[Saved data entries]
*** Begin section ***
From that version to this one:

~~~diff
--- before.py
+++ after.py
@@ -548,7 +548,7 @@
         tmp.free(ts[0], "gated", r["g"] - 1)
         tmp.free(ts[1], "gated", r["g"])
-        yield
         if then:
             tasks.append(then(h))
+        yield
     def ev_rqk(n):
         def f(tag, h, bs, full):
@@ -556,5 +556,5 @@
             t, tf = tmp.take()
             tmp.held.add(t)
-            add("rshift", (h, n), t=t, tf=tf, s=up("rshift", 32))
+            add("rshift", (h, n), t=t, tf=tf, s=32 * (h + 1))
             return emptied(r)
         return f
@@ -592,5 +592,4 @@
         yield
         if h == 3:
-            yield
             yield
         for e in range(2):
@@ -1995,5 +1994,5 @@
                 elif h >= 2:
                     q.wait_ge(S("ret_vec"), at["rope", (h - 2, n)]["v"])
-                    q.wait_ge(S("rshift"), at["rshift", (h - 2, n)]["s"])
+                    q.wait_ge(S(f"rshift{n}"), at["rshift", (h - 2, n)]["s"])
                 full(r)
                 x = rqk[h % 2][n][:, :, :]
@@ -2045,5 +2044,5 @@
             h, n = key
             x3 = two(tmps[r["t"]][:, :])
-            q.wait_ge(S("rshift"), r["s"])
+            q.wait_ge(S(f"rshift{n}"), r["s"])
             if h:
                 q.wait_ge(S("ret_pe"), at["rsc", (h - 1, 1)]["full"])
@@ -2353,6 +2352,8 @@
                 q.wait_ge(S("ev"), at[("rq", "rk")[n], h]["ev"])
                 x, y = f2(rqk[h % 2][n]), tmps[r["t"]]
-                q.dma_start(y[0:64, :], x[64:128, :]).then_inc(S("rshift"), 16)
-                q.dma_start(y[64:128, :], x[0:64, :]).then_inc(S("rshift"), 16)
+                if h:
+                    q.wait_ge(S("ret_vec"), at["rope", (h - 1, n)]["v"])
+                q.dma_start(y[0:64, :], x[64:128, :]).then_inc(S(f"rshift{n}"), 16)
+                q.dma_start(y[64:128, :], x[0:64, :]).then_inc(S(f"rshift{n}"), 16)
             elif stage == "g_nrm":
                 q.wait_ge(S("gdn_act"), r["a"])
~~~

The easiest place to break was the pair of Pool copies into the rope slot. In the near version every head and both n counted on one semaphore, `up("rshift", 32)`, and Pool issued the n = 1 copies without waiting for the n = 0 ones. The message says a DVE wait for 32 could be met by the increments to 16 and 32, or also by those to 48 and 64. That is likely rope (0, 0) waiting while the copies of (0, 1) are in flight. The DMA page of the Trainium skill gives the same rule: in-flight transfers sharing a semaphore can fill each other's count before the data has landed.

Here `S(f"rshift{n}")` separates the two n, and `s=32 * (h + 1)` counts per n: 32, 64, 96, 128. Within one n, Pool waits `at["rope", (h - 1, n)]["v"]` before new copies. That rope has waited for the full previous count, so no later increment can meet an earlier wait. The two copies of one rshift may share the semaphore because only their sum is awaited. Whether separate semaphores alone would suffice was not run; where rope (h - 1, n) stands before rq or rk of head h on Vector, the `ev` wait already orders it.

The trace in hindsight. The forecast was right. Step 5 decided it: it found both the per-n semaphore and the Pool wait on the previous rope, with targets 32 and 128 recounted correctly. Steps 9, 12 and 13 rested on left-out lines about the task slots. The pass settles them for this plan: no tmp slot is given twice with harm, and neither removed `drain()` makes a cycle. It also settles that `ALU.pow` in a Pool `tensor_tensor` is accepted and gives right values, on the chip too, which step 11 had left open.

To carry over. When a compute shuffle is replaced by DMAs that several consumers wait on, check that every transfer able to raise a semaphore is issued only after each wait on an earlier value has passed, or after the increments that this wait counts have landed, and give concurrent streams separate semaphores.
*** End section ***
> Problem statement: Each line above that contains the string "free" should be copied.

> Problem solution:
         tmp.free(ts[0], "gated", r["g"] - 1)
         tmp.free(ts[1], "gated", r["g"])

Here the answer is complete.